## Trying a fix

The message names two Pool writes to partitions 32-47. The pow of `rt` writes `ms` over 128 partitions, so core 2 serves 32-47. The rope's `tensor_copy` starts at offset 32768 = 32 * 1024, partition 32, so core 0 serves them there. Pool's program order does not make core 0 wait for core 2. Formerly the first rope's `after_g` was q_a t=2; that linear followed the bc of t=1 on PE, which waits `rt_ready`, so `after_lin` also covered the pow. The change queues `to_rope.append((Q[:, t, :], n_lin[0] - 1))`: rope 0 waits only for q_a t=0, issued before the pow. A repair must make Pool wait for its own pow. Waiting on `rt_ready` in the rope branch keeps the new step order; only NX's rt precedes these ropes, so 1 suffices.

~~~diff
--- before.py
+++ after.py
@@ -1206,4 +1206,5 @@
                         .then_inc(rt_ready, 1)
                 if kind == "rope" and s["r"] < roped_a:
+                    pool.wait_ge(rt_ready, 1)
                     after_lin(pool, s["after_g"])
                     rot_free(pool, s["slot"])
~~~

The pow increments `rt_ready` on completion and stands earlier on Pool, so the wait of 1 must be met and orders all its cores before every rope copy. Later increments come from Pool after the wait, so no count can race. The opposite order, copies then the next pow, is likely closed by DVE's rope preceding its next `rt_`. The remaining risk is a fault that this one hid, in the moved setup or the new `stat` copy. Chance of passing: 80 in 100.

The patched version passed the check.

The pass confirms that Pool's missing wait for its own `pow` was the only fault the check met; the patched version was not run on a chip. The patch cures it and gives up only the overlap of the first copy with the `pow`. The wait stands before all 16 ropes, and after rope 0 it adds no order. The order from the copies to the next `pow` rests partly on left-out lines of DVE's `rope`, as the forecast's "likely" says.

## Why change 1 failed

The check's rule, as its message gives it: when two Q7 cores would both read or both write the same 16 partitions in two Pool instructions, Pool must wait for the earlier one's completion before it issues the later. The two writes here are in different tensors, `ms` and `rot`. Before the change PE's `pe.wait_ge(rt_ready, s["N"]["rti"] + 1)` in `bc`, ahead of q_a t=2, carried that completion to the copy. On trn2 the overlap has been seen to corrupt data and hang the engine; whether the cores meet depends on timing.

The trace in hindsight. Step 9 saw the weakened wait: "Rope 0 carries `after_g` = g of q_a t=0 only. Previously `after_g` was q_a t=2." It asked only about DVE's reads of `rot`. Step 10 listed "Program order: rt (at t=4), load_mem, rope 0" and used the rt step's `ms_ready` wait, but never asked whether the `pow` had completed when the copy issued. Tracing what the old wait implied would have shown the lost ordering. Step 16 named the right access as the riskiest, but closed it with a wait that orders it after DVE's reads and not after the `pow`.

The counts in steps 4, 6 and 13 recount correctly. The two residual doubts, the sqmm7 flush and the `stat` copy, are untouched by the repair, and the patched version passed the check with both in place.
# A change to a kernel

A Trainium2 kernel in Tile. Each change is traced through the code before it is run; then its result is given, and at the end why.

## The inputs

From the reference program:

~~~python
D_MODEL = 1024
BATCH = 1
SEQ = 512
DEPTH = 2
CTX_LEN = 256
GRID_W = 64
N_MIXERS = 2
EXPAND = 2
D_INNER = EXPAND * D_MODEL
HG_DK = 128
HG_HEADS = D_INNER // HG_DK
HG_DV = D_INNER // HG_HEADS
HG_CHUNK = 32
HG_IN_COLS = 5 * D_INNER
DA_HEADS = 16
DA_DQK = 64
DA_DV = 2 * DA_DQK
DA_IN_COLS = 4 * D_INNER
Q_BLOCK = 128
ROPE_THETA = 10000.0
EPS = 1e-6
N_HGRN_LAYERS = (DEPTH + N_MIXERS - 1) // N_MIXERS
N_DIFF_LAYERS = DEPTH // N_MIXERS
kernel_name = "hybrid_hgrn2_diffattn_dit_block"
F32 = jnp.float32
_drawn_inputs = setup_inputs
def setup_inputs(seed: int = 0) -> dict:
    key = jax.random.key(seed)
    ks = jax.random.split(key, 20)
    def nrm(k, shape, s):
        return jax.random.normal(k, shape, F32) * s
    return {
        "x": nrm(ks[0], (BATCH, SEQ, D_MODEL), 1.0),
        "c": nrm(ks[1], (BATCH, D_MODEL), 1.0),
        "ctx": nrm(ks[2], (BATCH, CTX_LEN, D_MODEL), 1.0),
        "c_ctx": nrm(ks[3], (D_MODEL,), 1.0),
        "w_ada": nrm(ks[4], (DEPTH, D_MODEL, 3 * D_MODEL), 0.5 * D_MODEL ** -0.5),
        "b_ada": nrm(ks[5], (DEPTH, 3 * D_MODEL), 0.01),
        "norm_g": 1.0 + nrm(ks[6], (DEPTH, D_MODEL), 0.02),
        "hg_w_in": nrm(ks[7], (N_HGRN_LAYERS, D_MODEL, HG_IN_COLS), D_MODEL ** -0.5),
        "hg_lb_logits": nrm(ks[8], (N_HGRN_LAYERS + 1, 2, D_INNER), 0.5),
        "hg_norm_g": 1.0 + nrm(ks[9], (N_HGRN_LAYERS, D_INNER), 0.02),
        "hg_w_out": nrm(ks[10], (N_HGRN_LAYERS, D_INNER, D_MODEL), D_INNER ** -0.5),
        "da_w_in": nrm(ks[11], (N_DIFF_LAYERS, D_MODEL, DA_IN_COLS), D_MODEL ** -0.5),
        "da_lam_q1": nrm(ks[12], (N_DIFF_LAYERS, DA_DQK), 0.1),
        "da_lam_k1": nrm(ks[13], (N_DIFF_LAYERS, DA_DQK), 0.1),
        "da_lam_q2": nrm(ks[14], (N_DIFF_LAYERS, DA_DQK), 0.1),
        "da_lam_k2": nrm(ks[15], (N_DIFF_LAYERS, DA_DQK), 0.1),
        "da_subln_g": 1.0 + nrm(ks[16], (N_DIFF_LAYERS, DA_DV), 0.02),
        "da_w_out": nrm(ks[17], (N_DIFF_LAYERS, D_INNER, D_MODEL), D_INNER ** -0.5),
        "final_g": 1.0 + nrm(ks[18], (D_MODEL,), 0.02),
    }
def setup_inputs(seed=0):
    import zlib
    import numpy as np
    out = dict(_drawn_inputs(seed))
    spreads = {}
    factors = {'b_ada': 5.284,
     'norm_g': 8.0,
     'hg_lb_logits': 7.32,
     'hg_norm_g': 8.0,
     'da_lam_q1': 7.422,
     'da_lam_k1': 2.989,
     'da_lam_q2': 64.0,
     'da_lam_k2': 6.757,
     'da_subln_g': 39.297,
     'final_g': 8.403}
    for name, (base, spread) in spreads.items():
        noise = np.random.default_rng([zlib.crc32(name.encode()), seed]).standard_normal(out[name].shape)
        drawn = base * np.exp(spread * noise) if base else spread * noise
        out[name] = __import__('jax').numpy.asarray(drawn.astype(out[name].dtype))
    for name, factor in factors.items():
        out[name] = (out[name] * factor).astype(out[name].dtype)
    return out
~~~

____

What is expected:
What are the lines of the data above that include the string "completion"? Copy them.

Task answer:
The pow increments `rt_ready` on completion and stands earlier on Pool, so the wait of 1 must be met and orders all its cores before every rope copy. Later increments come from Pool after the wait, so no count can race. The opposite order, copies then the next pow, is likely closed by DVE's rope preceding its next `rt_`. The remaining risk is a fault that this one hid, in the moved setup or the new `stat` copy. Chance of passing: 80 in 100.
The check's rule, as its message gives it: when two Q7 cores would both read or both write the same 16 partitions in two Pool instructions, Pool must wait for the earlier one's completion before it issues the later. The two writes here are in different tensors, `ms` and `rot`. Before the change PE's `pe.wait_ge(rt_ready, s["N"]["rti"] + 1)` in `bc`, ahead of q_a t=2, carried that completion to the copy. On trn2 the overlap has been seen to corrupt data and hang the engine; whether the cores meet depends on timing.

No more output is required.